Exercise brief —
Write out the entries below exactly. End with the line that contains "- In the merge".

Dataset items —

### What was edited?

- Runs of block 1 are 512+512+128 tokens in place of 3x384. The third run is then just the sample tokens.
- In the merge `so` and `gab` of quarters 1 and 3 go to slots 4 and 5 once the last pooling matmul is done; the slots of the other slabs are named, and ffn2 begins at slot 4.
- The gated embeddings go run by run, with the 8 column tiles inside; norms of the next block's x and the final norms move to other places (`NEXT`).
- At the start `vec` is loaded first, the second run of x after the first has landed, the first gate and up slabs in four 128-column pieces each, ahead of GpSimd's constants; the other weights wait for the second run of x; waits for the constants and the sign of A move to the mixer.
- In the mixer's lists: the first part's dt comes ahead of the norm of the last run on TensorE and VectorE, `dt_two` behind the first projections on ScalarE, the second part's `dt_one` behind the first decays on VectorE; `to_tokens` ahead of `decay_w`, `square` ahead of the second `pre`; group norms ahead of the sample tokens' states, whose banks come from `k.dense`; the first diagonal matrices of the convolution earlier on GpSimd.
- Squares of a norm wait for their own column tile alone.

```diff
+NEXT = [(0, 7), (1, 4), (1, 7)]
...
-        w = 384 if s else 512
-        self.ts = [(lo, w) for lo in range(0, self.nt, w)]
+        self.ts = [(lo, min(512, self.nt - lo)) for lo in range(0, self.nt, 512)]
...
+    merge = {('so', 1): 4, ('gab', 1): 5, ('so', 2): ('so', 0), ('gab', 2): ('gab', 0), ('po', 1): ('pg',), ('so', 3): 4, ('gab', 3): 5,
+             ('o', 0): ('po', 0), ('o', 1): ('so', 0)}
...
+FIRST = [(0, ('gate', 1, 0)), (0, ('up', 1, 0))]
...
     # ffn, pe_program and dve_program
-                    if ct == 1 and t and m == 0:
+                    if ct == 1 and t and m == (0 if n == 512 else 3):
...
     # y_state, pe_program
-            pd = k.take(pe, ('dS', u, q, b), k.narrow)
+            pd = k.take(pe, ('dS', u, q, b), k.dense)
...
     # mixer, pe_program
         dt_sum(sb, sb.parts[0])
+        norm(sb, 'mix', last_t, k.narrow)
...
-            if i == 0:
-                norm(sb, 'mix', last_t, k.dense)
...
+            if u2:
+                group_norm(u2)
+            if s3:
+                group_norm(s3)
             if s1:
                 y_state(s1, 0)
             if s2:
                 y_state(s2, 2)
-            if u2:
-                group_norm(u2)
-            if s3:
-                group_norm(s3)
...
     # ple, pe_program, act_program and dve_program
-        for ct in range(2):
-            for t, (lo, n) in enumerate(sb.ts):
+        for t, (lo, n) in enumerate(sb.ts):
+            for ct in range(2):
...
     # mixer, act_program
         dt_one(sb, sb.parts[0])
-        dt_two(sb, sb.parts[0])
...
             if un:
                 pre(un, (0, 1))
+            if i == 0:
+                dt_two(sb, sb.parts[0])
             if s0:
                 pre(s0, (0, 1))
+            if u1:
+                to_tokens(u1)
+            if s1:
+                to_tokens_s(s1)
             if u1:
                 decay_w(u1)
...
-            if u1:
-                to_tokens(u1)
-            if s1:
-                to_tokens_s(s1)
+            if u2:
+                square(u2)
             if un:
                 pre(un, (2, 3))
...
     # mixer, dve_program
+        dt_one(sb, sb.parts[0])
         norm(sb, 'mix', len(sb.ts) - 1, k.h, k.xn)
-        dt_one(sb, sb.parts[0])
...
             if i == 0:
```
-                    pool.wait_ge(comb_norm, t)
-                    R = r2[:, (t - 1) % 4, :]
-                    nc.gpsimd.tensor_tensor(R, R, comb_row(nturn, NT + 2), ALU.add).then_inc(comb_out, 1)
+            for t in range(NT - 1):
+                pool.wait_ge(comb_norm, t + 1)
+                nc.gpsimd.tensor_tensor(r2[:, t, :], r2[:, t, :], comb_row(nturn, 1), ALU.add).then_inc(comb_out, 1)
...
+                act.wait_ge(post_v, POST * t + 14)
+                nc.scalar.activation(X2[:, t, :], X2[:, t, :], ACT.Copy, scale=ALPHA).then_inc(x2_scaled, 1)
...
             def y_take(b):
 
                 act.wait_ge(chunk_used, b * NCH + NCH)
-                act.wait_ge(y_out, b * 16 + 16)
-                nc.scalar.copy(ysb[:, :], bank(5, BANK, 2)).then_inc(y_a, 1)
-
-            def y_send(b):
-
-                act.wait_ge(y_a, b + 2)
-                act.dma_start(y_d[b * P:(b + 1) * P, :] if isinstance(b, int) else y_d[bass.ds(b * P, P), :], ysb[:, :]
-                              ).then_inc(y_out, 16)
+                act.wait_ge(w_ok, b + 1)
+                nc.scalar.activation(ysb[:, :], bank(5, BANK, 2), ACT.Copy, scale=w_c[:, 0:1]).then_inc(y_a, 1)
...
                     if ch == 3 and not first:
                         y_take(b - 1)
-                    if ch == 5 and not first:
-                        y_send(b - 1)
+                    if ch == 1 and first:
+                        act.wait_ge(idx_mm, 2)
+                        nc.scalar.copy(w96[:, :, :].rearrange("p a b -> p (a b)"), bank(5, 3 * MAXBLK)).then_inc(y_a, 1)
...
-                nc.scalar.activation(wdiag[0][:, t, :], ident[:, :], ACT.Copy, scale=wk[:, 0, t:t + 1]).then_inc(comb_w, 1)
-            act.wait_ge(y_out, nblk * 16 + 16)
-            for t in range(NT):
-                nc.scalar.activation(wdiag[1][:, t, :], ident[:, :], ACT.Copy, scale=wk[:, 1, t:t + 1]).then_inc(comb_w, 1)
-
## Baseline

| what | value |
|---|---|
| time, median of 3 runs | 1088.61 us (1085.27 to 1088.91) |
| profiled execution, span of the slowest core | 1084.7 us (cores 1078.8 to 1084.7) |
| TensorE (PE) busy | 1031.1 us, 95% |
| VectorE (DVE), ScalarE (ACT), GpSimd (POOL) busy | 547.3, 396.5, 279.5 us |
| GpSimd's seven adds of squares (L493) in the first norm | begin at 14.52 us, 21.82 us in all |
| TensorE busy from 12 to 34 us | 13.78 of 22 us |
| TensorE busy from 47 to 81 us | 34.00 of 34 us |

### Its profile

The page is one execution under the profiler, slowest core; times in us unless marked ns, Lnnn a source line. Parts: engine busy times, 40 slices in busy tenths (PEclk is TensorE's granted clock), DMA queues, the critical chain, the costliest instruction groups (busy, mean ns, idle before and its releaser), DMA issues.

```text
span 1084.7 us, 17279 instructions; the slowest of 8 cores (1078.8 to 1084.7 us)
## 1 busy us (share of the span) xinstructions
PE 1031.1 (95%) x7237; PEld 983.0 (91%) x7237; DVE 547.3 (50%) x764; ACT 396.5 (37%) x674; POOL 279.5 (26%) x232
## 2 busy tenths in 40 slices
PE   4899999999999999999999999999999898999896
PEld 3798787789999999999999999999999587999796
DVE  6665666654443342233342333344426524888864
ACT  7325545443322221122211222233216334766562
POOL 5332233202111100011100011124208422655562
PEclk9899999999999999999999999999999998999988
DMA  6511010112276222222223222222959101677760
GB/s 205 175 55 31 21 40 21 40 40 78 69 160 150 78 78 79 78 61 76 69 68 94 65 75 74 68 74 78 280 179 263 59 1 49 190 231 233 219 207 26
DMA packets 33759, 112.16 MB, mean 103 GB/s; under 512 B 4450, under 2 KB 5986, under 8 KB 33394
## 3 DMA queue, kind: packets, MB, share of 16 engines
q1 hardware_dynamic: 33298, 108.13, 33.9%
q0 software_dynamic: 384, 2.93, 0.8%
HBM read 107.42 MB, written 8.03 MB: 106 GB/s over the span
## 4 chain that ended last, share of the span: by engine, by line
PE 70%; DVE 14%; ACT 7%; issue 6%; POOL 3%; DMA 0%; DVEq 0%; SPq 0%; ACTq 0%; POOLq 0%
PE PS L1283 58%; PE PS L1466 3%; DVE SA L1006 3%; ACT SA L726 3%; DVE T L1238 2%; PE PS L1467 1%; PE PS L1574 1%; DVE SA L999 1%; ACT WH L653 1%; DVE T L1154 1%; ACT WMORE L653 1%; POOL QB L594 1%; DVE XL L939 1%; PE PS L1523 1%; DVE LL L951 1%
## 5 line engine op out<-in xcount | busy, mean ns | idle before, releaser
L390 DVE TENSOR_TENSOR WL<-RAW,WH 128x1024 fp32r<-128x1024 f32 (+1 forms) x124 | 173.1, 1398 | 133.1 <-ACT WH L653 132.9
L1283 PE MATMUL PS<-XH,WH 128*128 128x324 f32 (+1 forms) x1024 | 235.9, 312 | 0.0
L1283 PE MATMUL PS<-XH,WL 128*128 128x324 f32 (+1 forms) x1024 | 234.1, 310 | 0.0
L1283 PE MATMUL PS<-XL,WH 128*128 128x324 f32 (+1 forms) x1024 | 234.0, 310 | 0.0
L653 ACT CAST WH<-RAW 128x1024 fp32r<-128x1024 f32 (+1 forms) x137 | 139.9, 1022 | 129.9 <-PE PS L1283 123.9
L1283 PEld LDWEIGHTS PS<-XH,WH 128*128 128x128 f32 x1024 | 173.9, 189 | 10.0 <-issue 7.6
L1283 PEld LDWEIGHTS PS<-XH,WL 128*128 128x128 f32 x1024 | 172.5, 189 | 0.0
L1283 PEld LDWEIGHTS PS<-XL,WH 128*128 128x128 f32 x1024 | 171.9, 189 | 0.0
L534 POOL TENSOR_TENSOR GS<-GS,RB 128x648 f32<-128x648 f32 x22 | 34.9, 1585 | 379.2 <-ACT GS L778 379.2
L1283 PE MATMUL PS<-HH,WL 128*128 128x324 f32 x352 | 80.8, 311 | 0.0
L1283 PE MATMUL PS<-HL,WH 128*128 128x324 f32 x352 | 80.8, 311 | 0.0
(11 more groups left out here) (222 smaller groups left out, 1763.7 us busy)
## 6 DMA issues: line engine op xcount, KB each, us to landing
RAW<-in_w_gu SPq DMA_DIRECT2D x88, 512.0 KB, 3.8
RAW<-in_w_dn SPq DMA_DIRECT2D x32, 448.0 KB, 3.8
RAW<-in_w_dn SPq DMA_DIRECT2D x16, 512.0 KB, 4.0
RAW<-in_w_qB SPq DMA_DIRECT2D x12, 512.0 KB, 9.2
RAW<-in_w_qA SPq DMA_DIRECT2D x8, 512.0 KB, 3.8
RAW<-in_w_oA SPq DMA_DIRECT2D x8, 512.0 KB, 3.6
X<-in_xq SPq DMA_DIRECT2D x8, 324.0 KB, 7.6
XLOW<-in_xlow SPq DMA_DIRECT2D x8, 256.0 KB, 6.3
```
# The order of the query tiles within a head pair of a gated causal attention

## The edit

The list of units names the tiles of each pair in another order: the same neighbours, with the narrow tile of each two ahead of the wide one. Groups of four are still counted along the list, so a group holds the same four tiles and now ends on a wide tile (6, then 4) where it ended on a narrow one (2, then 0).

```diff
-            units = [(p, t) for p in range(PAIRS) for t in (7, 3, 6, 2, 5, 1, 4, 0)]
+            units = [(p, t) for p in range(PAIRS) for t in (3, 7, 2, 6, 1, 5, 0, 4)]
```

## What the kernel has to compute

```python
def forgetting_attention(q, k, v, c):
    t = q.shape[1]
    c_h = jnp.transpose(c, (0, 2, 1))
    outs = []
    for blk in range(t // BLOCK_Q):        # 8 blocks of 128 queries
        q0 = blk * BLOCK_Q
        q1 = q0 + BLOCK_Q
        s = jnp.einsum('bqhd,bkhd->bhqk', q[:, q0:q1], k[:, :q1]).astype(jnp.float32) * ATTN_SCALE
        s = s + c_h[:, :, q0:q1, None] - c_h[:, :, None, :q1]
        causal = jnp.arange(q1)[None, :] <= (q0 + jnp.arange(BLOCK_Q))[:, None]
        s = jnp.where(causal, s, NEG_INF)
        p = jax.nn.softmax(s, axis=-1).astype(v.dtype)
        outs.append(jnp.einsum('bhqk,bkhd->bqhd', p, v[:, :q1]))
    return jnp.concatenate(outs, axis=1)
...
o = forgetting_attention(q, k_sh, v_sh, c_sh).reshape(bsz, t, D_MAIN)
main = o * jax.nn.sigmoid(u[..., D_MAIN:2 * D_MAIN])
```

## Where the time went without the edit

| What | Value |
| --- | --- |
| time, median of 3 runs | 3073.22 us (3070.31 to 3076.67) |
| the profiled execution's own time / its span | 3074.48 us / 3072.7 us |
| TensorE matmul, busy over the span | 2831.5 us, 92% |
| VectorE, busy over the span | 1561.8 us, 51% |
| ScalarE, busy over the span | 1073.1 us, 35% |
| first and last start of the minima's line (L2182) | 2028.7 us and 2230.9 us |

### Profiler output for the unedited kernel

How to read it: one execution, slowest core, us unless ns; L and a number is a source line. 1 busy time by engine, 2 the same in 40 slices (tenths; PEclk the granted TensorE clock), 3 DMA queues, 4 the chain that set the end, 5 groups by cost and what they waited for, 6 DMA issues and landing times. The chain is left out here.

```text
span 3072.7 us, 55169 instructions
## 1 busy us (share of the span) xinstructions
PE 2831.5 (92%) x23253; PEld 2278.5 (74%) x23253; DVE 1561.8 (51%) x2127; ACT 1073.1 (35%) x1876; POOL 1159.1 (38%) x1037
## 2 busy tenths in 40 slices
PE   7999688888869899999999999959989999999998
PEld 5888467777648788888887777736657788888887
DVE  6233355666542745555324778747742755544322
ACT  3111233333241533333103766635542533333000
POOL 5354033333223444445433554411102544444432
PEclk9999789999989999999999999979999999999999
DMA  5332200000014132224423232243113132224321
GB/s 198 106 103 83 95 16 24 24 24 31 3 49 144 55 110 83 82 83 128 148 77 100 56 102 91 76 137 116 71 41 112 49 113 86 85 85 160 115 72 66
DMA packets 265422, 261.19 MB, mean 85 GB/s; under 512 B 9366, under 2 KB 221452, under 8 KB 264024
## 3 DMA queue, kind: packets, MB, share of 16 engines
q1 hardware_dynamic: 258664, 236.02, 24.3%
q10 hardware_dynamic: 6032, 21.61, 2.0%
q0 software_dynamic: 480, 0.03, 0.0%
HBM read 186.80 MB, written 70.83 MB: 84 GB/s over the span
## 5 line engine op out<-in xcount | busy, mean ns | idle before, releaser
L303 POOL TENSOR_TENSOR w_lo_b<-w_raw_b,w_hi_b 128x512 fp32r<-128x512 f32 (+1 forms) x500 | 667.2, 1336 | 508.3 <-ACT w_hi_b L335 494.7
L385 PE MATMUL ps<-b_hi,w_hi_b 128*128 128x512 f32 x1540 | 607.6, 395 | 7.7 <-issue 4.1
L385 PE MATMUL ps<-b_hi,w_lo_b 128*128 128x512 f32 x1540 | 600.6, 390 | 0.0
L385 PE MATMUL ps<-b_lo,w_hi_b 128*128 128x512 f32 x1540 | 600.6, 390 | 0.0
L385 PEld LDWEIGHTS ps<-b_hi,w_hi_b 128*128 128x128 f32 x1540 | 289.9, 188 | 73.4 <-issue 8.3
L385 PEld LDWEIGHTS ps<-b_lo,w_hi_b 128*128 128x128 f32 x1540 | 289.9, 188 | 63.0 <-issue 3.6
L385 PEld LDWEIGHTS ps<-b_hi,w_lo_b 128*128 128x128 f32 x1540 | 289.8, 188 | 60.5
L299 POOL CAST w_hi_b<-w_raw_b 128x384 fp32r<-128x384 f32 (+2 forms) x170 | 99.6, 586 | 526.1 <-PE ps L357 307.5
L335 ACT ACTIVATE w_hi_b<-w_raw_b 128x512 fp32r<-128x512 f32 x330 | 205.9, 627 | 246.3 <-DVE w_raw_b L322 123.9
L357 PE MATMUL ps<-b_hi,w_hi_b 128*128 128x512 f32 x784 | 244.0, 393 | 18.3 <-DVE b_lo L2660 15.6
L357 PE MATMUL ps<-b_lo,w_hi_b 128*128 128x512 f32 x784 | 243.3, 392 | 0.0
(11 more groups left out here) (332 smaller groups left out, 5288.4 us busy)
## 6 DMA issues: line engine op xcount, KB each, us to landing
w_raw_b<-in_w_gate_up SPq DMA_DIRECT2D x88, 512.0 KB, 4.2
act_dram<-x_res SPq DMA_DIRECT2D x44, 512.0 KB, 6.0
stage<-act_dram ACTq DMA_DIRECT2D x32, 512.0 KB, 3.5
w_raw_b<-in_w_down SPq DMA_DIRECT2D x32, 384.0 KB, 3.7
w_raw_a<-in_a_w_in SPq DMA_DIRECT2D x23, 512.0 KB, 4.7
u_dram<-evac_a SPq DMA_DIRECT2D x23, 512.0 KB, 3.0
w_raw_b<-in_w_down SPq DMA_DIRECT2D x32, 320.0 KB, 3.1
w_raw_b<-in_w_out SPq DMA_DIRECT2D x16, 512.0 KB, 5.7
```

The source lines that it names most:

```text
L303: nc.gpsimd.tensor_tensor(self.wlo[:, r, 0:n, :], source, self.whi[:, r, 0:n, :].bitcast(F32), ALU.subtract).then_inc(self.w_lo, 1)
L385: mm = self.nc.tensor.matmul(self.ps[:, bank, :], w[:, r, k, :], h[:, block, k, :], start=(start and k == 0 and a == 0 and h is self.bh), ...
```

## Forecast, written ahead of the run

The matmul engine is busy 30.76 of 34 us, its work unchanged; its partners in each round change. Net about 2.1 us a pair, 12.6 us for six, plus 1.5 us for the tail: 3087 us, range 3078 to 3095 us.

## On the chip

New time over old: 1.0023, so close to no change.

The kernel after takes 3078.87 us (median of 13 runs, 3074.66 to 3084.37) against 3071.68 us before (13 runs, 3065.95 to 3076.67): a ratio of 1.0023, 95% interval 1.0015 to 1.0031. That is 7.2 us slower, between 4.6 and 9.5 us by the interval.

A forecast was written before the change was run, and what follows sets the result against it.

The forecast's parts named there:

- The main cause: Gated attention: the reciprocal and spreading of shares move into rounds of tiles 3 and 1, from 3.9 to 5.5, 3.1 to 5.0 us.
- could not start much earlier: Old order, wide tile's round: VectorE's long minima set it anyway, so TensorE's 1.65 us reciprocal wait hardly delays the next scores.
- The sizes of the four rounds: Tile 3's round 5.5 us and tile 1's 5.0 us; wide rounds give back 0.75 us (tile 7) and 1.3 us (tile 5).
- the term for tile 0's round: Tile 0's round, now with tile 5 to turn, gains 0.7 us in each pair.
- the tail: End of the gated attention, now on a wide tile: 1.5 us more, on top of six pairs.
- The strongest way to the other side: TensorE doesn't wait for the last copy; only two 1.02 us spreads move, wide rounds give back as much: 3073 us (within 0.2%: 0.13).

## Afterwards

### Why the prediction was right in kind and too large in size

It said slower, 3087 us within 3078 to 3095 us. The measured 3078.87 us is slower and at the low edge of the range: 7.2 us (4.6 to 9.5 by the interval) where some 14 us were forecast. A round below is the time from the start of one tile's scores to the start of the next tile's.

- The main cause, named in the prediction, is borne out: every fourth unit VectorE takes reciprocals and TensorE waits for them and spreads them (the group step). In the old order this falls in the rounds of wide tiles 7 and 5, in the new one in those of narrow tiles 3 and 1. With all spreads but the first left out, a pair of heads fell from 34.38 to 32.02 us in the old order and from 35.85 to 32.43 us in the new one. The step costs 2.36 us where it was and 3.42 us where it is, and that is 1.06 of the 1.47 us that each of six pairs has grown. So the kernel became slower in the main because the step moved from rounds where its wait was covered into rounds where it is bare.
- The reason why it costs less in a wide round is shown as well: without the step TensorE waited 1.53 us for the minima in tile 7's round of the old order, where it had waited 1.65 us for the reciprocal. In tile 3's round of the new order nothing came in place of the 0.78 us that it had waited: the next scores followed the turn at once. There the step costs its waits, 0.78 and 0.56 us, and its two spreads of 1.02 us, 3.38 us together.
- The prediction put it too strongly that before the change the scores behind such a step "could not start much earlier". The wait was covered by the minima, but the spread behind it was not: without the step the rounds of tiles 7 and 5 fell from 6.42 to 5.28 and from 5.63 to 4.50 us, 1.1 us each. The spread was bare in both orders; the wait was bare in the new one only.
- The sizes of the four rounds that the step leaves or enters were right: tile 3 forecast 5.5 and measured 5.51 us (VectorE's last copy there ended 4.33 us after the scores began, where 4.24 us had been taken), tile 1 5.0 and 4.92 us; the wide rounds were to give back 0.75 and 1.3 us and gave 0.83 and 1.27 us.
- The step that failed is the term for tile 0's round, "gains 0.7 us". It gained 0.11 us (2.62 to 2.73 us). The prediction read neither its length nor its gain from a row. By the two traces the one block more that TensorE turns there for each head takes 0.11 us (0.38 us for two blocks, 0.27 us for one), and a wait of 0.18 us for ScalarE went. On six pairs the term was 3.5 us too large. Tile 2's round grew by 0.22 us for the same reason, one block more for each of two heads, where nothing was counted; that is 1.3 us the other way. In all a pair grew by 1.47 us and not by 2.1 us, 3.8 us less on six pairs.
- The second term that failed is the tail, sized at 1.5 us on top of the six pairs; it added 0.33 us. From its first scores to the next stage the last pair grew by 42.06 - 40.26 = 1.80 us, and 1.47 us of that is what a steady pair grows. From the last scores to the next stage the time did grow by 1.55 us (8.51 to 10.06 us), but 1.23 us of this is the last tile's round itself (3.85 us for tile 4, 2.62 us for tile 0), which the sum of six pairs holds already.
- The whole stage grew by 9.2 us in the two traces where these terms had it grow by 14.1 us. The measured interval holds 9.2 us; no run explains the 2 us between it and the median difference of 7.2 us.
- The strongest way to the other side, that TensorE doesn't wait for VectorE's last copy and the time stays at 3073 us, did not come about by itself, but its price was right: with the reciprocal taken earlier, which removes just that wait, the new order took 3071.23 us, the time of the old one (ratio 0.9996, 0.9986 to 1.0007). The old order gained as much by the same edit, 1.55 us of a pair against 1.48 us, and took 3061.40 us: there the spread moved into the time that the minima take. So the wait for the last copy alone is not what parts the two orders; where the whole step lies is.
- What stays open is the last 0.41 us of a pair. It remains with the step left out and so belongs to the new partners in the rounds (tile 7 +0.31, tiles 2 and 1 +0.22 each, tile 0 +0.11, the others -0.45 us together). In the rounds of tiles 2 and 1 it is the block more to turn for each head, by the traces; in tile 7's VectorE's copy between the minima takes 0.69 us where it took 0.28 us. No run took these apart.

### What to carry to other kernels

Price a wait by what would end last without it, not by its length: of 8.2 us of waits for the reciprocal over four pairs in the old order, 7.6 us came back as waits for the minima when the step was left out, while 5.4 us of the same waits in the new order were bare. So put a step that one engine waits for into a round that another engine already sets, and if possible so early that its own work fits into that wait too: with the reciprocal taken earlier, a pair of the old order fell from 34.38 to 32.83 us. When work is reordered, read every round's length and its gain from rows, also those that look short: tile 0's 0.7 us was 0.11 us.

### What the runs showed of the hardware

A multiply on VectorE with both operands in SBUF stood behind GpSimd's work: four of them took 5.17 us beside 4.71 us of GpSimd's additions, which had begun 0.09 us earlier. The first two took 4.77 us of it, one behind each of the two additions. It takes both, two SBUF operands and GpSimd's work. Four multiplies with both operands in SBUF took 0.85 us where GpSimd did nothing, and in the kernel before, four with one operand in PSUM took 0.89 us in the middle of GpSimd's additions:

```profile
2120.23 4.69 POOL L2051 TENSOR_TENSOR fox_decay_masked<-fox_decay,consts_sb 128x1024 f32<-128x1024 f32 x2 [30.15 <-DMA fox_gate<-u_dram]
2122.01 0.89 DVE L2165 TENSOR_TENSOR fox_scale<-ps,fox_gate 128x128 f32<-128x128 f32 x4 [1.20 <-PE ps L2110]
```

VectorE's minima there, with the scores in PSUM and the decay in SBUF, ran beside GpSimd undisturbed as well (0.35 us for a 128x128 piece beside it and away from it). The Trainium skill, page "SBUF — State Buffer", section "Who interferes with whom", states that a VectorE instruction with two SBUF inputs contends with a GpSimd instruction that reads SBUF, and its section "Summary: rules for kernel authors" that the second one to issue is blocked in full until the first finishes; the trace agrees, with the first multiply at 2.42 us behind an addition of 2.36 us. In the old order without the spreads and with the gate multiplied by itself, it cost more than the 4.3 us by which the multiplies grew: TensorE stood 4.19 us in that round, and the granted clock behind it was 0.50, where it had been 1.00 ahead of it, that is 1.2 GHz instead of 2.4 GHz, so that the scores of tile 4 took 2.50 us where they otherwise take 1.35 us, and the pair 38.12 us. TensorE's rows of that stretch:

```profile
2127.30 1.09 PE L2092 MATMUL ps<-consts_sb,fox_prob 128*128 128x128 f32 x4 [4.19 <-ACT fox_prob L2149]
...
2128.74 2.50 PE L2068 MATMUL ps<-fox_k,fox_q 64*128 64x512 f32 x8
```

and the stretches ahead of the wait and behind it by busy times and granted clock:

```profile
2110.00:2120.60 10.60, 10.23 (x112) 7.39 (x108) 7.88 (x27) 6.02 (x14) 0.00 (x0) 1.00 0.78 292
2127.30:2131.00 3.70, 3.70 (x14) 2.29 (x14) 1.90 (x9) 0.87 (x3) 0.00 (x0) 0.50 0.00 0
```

Response below —
### What was edited?

- Runs of block 1 are 512+512+128 tokens in place of 3x384. The third run is then just the sample tokens.
- In the merge `so` and `gab` of quarters 1 and 3 go to slots 4 and 5 once the last pooling matmul is done; the slots of the other slabs are named, and ffn2 begins at slot 4.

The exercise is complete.